*** Begin section ***

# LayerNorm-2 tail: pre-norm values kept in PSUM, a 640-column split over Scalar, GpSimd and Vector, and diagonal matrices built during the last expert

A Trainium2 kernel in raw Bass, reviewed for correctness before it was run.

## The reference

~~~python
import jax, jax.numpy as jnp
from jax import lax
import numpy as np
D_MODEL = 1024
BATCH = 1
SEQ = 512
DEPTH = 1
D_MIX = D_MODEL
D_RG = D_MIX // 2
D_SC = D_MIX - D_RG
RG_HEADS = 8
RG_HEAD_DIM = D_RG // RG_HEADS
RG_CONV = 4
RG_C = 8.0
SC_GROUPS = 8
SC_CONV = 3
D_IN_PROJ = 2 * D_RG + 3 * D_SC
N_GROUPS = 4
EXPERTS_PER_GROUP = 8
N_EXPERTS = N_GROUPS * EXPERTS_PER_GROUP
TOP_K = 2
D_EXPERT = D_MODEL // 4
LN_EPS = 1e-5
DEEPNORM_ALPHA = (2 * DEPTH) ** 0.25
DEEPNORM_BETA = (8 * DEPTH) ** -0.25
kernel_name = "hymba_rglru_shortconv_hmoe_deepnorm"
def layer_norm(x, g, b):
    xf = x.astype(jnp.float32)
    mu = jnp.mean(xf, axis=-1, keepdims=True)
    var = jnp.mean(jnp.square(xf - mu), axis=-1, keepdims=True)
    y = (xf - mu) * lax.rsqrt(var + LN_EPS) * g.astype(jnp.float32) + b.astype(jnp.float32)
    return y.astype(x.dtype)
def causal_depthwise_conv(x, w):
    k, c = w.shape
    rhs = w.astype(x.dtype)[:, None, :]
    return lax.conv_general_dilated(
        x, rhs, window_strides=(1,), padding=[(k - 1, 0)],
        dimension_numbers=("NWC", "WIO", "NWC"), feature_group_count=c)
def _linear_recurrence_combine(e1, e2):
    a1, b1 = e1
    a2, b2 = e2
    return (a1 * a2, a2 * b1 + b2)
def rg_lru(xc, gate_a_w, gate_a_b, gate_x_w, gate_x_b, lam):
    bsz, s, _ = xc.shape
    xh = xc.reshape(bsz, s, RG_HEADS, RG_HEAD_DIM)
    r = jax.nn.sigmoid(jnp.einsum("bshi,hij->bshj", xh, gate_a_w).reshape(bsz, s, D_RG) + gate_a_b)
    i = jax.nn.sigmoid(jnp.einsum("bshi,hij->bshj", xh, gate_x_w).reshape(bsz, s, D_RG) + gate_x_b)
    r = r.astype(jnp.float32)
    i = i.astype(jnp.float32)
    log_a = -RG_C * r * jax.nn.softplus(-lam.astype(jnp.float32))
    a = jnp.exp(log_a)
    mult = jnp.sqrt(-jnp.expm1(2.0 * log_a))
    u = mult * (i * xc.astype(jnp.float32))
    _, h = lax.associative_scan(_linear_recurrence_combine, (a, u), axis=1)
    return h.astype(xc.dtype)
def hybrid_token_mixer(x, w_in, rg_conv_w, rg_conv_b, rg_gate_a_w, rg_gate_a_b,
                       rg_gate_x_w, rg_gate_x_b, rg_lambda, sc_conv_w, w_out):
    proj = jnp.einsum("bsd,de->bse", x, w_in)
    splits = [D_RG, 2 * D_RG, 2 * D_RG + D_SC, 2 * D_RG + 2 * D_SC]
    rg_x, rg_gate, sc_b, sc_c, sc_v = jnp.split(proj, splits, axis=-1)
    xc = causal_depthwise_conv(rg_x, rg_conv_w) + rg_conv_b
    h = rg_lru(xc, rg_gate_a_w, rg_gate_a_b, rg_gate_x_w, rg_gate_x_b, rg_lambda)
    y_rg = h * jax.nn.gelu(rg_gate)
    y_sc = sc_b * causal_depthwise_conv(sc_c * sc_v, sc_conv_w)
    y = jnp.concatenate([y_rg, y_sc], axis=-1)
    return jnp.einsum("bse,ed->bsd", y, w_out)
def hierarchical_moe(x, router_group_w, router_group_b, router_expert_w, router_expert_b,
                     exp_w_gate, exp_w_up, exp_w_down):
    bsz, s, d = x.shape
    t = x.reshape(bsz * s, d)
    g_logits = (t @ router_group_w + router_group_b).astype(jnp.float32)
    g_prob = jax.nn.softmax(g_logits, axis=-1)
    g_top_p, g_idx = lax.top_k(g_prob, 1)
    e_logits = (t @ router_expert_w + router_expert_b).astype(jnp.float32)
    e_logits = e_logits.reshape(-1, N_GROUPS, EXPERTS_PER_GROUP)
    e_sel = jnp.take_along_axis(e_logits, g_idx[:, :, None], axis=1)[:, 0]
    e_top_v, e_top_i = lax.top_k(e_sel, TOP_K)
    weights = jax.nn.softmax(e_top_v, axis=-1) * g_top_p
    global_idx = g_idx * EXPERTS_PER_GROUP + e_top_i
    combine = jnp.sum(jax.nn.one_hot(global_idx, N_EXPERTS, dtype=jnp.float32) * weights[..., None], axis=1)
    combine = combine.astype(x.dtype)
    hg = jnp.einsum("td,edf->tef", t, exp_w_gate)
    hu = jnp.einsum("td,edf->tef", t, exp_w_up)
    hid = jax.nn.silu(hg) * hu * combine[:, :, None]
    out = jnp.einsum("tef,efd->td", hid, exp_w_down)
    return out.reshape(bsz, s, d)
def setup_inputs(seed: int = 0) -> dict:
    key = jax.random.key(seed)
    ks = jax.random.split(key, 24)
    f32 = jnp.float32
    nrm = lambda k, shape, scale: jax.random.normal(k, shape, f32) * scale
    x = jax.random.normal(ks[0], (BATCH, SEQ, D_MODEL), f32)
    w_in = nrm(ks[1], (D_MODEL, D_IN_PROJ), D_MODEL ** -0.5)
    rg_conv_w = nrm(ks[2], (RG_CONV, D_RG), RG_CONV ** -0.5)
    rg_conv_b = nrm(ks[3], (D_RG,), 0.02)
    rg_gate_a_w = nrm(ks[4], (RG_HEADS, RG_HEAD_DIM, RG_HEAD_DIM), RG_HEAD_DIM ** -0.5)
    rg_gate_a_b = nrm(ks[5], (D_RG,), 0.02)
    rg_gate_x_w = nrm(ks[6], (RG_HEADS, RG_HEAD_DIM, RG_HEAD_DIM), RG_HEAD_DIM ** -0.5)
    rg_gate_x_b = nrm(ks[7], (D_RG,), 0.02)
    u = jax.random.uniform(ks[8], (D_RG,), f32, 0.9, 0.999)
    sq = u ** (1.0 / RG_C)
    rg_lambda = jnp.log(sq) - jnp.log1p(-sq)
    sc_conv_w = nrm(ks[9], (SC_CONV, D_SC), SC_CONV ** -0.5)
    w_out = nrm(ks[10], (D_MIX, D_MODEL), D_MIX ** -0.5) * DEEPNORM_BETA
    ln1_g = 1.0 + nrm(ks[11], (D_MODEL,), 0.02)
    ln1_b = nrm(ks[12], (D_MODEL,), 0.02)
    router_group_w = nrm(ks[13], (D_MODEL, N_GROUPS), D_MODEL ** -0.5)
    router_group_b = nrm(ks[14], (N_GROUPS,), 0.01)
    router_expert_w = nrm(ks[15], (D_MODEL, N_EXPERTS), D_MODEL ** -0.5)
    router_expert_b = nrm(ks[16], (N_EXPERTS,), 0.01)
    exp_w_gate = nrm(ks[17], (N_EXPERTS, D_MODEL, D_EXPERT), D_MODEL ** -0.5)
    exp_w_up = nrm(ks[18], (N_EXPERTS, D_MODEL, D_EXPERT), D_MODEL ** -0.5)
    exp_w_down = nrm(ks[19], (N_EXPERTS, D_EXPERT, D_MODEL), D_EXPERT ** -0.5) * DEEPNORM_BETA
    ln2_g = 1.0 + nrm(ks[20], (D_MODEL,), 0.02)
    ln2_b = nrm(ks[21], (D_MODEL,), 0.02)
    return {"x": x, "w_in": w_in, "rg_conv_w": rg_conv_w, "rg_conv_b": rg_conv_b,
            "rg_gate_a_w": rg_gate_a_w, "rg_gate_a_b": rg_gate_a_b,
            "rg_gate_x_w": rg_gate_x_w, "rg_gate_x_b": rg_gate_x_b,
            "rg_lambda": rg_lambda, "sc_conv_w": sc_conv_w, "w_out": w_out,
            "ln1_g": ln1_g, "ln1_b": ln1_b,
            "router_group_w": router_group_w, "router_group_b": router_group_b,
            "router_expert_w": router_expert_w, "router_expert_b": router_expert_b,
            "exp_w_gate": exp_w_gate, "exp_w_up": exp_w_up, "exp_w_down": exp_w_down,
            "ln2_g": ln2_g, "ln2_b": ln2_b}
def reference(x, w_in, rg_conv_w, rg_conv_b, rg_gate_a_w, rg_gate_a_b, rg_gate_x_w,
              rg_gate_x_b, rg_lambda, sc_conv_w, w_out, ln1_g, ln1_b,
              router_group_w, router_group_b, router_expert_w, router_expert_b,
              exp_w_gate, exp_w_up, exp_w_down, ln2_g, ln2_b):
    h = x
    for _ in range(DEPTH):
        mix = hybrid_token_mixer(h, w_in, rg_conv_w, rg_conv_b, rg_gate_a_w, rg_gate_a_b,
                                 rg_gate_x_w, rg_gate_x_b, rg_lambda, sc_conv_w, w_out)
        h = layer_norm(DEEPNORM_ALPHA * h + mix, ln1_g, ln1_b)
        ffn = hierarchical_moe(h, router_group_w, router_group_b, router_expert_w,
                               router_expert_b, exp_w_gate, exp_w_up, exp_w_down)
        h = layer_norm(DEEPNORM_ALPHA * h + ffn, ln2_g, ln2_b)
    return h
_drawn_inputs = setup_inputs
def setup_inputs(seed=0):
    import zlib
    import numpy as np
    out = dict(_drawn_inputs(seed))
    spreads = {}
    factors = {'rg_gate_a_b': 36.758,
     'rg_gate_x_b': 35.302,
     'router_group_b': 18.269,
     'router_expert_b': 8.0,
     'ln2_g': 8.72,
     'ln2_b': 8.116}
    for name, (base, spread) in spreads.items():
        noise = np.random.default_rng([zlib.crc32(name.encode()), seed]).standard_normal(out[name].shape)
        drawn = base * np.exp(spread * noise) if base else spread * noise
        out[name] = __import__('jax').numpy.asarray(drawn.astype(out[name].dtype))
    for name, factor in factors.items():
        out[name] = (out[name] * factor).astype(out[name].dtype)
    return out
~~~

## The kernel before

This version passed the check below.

*** End section ***

## What is needed
Report every line from the material above that mentions the word "zlib".

## Answer section
    import zlib
        noise = np.random.default_rng([zlib.crc32(name.encode()), seed]).standard_normal(out[name].shape)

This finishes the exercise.